> WHAT TO DO: Go through the data and copy each line where the word "lambda" shows up.

Items listed in a dataset:
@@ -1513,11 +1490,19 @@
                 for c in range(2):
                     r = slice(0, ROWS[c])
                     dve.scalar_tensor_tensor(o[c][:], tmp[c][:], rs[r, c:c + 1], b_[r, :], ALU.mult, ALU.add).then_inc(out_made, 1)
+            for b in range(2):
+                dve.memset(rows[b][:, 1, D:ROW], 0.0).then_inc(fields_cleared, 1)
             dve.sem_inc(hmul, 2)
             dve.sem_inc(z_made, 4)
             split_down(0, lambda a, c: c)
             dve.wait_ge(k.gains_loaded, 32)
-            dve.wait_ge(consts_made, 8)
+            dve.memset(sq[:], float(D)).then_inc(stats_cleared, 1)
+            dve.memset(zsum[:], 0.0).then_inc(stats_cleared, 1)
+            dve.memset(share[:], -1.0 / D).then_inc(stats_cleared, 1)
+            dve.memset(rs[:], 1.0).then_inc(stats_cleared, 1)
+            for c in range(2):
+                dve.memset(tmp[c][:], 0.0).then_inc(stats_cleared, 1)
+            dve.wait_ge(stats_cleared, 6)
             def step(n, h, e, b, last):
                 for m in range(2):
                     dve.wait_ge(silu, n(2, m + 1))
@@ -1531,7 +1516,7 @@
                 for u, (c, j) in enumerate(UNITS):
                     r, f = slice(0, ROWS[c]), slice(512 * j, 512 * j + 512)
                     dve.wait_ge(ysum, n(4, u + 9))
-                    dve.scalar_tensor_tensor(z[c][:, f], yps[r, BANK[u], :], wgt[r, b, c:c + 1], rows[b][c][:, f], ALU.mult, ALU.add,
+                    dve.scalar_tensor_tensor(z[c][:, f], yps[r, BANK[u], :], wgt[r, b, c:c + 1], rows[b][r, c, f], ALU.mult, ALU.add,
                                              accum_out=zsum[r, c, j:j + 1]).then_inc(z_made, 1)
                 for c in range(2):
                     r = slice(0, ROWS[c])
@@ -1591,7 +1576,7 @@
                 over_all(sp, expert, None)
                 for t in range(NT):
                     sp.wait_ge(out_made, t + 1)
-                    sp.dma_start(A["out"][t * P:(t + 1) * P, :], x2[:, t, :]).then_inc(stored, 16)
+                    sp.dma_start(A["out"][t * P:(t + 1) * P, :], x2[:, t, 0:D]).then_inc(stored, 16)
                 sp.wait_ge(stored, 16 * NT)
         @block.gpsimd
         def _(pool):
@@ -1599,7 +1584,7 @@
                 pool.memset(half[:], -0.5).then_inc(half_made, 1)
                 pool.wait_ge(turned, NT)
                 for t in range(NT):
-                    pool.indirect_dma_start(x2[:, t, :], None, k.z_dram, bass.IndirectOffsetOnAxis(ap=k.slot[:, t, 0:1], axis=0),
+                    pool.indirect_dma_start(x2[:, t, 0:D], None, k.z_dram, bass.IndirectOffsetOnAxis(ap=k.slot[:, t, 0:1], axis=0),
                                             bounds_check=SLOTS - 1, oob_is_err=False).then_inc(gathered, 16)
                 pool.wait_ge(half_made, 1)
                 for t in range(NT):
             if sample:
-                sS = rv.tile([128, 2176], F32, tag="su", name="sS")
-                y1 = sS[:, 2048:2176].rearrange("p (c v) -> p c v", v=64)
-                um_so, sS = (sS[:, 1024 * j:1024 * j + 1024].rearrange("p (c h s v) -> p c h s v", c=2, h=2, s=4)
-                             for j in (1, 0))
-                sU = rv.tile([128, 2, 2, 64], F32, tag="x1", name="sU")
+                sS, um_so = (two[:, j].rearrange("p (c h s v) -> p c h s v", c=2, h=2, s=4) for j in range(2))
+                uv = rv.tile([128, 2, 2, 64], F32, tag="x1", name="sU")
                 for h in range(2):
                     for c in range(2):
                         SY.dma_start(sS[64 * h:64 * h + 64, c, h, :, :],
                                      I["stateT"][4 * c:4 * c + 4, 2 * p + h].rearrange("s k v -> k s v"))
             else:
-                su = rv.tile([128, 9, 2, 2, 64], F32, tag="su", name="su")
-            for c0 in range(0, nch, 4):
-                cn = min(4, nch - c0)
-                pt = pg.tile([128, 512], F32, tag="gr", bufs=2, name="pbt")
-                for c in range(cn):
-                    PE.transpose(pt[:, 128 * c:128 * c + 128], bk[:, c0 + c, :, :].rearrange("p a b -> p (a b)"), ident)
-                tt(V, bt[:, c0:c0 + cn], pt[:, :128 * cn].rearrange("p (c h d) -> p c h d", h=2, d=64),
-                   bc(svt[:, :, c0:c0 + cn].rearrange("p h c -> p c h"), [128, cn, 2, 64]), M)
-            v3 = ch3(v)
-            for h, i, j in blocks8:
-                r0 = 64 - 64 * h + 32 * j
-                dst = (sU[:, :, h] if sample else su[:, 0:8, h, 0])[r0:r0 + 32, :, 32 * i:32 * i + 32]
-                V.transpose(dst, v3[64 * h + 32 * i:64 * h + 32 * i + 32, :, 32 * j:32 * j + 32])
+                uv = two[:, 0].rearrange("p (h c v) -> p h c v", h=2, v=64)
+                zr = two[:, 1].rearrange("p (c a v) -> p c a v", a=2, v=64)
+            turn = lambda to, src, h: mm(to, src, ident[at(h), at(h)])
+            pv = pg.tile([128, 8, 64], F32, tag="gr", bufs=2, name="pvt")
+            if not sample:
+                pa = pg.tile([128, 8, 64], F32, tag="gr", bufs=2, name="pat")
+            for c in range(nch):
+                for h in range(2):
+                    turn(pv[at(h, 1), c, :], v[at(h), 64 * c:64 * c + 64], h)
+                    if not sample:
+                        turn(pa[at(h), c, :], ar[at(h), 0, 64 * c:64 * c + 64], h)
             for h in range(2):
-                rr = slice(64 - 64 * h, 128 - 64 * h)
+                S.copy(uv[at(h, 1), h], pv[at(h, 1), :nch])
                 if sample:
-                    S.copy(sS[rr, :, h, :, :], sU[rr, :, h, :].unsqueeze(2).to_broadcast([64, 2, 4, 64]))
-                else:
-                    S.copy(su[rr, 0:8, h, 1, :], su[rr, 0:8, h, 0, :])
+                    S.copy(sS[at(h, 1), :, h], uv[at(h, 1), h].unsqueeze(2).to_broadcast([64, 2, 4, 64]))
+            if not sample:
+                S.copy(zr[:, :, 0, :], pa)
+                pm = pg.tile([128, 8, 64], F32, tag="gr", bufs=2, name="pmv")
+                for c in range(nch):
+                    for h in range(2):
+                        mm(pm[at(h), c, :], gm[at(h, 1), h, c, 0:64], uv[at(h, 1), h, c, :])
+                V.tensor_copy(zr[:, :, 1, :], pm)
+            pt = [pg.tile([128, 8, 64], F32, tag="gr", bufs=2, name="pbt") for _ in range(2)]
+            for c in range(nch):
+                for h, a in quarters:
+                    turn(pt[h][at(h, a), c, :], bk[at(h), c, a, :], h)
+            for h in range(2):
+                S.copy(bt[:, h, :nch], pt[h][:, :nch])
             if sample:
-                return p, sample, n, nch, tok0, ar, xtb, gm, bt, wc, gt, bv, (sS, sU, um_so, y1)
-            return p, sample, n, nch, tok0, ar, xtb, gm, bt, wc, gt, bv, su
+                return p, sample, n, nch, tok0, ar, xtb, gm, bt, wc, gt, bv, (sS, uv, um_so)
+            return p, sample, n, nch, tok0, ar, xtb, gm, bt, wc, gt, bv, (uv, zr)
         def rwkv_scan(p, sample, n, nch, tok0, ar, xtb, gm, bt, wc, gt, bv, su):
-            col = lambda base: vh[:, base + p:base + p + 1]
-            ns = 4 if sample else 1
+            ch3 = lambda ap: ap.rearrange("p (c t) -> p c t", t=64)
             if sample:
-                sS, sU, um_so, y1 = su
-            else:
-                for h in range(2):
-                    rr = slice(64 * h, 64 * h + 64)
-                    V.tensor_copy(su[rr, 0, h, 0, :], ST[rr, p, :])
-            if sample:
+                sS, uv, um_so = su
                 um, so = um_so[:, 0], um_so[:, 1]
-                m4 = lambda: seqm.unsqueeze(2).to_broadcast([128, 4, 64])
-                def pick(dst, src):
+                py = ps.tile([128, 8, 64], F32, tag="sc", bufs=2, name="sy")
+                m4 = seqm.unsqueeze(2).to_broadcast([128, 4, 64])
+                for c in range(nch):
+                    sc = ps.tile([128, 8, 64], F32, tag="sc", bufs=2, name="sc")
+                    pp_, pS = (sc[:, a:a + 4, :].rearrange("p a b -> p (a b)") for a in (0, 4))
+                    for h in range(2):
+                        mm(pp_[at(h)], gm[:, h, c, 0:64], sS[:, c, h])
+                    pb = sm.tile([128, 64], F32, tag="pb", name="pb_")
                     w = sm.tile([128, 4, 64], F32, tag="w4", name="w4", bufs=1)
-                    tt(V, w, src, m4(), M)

> SOLUTION FOR THIS PROBLEM:
             split_down(0, lambda a, c: c)
+            turn = lambda to, src, h: mm(to, src, ident[at(h), at(h)])
-            col = lambda base: vh[:, base + p:base + p + 1]
+            ch3 = lambda ap: ap.rearrange("p (c t) -> p c t", t=64)
-                m4 = lambda: seqm.unsqueeze(2).to_broadcast([128, 4, 64])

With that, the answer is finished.